Work order: Go over the records and copy every line with the string "layer".

==== Material supplied ====

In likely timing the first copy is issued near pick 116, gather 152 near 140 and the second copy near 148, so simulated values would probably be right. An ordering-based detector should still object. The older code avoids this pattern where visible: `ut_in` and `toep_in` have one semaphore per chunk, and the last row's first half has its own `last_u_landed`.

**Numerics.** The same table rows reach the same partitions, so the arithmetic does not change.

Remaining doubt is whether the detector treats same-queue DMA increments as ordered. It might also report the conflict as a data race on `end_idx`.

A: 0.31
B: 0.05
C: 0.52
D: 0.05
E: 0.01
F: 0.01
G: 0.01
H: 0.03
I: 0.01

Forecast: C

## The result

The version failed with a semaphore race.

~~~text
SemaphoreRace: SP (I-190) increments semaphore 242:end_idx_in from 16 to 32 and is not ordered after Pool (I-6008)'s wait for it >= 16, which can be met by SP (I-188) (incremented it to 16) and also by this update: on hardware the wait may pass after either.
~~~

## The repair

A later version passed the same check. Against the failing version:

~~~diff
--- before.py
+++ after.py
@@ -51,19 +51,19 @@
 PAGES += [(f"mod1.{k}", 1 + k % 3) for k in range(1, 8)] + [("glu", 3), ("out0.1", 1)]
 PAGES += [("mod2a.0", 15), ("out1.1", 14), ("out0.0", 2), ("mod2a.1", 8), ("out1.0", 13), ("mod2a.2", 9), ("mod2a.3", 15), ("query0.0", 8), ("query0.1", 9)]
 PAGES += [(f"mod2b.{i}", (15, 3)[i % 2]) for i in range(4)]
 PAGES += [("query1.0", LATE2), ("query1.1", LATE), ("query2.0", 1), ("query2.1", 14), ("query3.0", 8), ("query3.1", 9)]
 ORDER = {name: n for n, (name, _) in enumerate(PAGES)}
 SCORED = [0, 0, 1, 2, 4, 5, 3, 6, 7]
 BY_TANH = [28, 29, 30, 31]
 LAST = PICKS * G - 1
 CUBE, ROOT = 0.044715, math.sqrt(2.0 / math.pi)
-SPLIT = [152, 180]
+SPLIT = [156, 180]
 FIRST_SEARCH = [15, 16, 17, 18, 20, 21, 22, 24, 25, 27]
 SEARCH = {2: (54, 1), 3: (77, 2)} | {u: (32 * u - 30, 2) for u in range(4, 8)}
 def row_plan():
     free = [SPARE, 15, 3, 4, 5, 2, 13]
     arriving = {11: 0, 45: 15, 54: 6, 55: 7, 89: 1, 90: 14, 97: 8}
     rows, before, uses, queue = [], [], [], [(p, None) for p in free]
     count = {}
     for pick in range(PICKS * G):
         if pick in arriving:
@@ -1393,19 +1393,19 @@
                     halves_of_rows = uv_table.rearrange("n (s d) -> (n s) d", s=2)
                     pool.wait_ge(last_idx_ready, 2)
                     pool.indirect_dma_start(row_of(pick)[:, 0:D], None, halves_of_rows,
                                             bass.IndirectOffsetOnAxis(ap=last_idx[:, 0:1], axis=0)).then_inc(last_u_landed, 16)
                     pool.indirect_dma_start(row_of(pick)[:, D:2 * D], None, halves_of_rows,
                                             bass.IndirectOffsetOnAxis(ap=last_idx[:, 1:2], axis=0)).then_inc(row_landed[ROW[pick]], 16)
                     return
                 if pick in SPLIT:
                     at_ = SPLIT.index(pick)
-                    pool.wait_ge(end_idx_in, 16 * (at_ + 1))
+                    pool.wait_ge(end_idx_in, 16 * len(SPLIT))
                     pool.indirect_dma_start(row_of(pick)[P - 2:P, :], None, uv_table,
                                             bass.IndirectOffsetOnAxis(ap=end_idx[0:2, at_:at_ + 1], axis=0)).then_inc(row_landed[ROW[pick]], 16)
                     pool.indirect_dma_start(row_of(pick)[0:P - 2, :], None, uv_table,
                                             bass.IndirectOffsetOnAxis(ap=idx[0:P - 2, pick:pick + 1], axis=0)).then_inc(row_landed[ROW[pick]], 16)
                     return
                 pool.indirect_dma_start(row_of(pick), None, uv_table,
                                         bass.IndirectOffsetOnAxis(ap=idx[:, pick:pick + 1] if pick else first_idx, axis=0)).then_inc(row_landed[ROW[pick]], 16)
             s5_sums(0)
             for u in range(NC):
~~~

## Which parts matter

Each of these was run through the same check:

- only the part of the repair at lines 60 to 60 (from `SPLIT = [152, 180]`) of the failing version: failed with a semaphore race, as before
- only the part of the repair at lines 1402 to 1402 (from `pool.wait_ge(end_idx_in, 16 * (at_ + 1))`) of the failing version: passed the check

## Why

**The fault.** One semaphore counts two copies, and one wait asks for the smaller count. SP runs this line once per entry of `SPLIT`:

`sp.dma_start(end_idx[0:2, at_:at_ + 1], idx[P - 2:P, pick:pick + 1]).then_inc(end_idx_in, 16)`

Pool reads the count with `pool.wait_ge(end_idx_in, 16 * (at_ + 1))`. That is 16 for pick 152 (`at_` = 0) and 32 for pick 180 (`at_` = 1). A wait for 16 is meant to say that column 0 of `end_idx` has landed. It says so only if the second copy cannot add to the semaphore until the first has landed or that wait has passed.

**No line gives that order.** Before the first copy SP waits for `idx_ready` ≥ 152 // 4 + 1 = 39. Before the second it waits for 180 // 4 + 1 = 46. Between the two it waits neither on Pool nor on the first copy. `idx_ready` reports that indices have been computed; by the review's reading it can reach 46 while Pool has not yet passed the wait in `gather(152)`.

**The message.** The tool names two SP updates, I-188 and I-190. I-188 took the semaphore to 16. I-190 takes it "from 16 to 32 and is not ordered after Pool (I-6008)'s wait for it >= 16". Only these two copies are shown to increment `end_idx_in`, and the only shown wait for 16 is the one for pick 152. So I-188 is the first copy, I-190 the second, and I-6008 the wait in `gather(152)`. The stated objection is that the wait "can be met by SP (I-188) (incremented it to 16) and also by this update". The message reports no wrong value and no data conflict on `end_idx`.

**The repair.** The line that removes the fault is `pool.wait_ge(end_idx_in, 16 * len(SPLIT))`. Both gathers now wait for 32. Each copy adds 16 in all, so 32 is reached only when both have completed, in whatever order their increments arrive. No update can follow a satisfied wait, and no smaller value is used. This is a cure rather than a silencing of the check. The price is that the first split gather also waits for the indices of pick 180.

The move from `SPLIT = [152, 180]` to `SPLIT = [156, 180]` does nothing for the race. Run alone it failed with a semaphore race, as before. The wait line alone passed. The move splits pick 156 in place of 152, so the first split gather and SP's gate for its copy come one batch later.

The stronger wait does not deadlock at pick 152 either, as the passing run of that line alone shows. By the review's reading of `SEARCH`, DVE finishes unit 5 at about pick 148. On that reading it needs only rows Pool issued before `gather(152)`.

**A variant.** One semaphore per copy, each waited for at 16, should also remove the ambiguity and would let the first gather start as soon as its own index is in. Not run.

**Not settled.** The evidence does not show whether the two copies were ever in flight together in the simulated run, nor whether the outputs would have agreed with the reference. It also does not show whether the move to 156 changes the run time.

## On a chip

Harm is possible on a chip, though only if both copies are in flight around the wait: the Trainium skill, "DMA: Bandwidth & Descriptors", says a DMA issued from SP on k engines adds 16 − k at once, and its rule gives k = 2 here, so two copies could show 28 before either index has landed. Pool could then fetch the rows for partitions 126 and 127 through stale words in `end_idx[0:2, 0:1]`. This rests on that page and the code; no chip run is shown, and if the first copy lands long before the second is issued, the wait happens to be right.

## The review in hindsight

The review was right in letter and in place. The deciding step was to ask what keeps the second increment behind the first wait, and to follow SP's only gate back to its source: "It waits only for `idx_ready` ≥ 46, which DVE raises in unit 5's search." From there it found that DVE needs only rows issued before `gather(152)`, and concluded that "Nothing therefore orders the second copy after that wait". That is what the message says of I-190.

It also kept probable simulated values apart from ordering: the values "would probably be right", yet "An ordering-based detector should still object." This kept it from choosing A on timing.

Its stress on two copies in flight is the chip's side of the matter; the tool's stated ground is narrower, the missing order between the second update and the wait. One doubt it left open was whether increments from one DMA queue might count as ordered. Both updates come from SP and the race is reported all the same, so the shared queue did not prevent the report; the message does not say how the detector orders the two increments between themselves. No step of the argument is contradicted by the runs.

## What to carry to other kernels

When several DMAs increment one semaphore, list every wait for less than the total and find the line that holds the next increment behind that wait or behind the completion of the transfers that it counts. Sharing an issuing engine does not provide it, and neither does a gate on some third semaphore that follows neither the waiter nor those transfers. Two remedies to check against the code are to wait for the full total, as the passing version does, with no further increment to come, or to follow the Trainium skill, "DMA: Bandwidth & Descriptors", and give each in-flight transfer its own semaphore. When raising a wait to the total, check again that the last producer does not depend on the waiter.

====
==== Material supplied ====

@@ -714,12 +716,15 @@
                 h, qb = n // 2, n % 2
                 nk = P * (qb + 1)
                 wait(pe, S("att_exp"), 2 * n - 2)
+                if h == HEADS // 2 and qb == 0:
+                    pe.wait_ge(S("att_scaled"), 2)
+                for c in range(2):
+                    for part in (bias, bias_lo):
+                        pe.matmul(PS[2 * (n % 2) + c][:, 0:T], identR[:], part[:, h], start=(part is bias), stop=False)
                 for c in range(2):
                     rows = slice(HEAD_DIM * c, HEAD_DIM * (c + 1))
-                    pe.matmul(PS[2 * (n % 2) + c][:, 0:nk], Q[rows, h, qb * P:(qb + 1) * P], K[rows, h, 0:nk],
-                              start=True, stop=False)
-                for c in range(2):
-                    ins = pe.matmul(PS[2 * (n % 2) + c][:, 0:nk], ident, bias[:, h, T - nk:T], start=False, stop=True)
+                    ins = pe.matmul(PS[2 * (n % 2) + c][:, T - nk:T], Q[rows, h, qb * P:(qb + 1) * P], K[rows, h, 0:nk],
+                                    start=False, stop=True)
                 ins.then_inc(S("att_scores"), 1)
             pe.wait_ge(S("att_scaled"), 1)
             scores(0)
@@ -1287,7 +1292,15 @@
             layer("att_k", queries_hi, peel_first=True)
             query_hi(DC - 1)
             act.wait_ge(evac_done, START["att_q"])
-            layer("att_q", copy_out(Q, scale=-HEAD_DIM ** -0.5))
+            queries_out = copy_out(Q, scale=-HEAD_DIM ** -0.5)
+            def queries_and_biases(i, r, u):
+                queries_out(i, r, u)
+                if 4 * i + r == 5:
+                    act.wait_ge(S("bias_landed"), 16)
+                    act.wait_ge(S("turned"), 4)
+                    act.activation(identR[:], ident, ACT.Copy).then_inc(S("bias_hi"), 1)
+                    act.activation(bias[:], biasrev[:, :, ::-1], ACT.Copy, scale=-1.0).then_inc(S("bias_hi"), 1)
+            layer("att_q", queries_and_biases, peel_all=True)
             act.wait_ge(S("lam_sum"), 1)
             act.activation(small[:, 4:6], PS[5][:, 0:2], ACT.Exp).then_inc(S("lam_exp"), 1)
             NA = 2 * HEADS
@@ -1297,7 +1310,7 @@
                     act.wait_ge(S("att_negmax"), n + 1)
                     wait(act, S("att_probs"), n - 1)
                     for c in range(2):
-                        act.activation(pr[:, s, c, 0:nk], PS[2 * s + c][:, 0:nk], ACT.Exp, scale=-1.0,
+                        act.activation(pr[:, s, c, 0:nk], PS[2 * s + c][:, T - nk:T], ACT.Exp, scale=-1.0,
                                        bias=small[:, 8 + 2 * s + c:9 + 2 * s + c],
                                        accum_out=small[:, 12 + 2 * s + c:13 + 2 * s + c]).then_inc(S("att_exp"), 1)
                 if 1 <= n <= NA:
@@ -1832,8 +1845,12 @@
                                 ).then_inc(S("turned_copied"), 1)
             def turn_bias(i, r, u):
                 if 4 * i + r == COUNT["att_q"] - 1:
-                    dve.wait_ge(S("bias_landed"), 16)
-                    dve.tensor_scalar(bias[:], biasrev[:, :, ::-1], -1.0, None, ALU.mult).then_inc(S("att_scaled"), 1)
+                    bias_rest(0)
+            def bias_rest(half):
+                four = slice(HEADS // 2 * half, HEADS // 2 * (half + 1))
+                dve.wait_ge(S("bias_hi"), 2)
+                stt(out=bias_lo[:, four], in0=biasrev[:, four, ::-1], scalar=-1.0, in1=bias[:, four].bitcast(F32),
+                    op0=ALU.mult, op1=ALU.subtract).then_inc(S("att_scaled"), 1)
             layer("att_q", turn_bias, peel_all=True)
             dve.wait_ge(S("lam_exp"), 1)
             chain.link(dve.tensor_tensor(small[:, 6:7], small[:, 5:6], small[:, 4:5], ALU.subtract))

====

Solution for this exercise:
             layer("att_k", queries_hi, peel_first=True)
-            layer("att_q", copy_out(Q, scale=-HEAD_DIM ** -0.5))
+            layer("att_q", queries_and_biases, peel_all=True)
             layer("att_q", turn_bias, peel_all=True)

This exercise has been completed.